(Items listed in a dataset)
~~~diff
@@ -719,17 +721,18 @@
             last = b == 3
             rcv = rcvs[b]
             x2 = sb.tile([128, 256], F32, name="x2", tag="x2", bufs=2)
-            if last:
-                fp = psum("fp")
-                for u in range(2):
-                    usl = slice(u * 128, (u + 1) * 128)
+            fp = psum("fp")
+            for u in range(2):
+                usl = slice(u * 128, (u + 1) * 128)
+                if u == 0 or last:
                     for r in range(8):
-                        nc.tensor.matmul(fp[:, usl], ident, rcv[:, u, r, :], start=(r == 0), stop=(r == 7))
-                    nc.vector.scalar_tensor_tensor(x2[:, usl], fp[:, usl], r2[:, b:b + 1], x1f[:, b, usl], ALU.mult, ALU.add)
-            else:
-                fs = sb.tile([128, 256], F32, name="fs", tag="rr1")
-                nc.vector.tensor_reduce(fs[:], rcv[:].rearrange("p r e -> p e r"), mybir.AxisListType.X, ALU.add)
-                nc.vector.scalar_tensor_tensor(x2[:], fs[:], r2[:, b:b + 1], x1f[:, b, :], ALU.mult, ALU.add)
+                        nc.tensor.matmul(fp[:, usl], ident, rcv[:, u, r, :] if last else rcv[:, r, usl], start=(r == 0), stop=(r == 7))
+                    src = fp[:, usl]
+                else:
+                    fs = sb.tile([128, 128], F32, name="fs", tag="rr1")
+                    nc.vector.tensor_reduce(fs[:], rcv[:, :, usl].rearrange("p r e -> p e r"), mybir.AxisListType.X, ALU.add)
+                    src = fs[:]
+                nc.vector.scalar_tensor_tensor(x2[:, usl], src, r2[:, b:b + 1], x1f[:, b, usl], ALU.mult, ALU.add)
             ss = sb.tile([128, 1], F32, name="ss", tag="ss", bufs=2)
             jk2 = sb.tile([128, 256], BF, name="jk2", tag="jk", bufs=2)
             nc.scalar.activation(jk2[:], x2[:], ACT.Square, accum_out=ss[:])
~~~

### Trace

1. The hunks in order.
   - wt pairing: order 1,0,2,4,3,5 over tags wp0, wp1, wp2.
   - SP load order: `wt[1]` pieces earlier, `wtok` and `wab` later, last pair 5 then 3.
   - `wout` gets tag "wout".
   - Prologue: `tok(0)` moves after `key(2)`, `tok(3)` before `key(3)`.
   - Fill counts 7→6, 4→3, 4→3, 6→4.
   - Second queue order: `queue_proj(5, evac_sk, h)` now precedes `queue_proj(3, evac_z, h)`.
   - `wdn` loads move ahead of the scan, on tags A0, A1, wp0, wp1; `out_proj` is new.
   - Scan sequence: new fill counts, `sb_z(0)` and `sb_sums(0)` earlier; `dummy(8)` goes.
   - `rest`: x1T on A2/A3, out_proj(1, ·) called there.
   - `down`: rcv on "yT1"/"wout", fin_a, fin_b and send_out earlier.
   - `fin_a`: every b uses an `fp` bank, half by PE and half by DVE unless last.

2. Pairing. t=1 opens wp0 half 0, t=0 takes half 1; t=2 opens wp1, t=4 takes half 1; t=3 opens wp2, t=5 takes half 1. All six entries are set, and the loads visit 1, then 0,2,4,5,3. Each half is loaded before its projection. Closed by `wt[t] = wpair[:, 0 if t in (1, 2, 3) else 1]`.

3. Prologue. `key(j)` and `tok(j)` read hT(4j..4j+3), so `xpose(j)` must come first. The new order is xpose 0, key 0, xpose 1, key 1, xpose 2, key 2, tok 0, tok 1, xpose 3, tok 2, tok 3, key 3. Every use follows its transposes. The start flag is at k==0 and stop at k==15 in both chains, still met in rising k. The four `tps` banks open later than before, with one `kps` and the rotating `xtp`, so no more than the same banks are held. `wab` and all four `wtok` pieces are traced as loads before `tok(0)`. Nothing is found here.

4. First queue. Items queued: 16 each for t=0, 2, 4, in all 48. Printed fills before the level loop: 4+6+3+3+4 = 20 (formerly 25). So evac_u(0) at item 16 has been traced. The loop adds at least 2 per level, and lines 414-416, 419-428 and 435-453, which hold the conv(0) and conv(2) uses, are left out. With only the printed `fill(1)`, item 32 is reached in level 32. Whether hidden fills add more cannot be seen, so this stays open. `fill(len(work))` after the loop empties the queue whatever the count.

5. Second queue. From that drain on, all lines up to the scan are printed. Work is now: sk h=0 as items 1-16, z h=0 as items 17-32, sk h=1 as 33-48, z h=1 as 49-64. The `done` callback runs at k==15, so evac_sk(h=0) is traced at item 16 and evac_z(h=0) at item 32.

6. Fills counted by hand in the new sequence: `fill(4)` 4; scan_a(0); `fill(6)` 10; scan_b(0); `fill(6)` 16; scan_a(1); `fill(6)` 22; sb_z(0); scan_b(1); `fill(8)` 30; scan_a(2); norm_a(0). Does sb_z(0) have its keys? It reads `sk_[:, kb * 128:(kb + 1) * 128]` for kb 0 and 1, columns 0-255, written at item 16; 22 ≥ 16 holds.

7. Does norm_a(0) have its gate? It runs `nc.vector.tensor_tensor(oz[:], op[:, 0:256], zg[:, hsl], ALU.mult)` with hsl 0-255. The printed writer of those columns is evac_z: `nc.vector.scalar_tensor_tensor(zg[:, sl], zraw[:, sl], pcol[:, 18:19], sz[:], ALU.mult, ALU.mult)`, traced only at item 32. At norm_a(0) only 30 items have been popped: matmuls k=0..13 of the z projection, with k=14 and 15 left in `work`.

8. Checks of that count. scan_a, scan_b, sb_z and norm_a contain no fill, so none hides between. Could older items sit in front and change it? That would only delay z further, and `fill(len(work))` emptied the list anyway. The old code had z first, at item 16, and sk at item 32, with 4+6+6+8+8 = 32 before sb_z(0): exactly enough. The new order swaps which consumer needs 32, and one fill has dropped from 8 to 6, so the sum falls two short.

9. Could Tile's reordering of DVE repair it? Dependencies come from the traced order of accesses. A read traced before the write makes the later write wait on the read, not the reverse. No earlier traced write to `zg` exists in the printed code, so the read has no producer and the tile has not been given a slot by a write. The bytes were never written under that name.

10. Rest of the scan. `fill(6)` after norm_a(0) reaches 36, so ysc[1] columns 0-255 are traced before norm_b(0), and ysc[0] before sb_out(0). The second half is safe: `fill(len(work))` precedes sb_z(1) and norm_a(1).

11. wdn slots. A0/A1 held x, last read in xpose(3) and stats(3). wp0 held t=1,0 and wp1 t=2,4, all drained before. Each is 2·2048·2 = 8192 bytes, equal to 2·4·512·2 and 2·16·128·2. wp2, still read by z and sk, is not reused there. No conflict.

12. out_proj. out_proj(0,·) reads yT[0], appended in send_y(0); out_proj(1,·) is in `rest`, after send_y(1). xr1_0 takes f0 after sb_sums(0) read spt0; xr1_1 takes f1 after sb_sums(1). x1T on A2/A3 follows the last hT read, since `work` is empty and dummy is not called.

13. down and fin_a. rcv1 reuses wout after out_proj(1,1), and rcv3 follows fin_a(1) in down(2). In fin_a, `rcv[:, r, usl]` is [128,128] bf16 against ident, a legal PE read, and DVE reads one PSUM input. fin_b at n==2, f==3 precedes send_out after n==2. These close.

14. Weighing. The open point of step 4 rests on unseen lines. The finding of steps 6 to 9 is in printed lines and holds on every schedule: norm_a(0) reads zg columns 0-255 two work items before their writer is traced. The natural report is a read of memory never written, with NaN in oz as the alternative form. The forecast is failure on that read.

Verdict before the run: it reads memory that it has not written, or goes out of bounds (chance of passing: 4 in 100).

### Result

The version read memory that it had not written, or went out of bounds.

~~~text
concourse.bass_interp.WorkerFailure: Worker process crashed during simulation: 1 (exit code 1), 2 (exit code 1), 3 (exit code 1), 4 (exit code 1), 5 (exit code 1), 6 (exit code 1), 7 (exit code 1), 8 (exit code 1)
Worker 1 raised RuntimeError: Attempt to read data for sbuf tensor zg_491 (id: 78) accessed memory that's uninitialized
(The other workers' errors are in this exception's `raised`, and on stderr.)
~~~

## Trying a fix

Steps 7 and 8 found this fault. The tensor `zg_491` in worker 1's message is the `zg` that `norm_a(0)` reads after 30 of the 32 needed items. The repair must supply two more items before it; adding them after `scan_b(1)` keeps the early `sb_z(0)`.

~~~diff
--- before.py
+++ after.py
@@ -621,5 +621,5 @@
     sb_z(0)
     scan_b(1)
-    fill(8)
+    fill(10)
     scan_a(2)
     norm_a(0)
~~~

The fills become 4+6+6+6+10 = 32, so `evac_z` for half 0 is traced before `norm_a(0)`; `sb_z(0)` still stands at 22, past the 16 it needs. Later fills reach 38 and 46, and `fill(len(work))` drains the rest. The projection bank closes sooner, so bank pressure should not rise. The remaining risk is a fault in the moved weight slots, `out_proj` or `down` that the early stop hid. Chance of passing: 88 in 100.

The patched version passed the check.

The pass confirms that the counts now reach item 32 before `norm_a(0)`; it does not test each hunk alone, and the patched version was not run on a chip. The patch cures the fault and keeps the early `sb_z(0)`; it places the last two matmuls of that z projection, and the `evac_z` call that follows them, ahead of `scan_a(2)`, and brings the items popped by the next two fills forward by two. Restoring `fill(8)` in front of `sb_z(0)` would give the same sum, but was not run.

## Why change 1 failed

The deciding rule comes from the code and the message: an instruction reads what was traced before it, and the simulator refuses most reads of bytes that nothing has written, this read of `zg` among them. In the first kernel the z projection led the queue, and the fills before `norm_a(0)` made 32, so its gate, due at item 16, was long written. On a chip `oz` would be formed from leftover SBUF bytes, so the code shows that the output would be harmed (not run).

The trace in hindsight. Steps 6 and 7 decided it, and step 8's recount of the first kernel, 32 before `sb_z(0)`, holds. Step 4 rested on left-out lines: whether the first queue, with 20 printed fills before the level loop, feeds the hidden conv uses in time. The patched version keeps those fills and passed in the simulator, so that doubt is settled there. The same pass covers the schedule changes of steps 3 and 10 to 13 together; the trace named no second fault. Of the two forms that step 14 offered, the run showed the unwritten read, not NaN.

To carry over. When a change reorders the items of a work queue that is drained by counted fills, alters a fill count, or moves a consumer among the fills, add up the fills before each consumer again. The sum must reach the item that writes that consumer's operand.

What the task requires =>
Nothing should appear in the answer except the lines above from the line with "The version read" through the line with "(The other workers'", both included, written out exactly.

Answer space =>
The version read memory that it had not written, or went out of bounds.

~~~text
concourse.bass_interp.WorkerFailure: Worker process crashed during simulation: 1 (exit code 1), 2 (exit code 1), 3 (exit code 1), 4 (exit code 1), 5 (exit code 1), 6 (exit code 1), 7 (exit code 1), 8 (exit code 1)
Worker 1 raised RuntimeError: Attempt to read data for sbuf tensor zg_491 (id: 78) accessed memory that's uninitialized
(The other workers' errors are in this exception's `raised`, and on stderr.)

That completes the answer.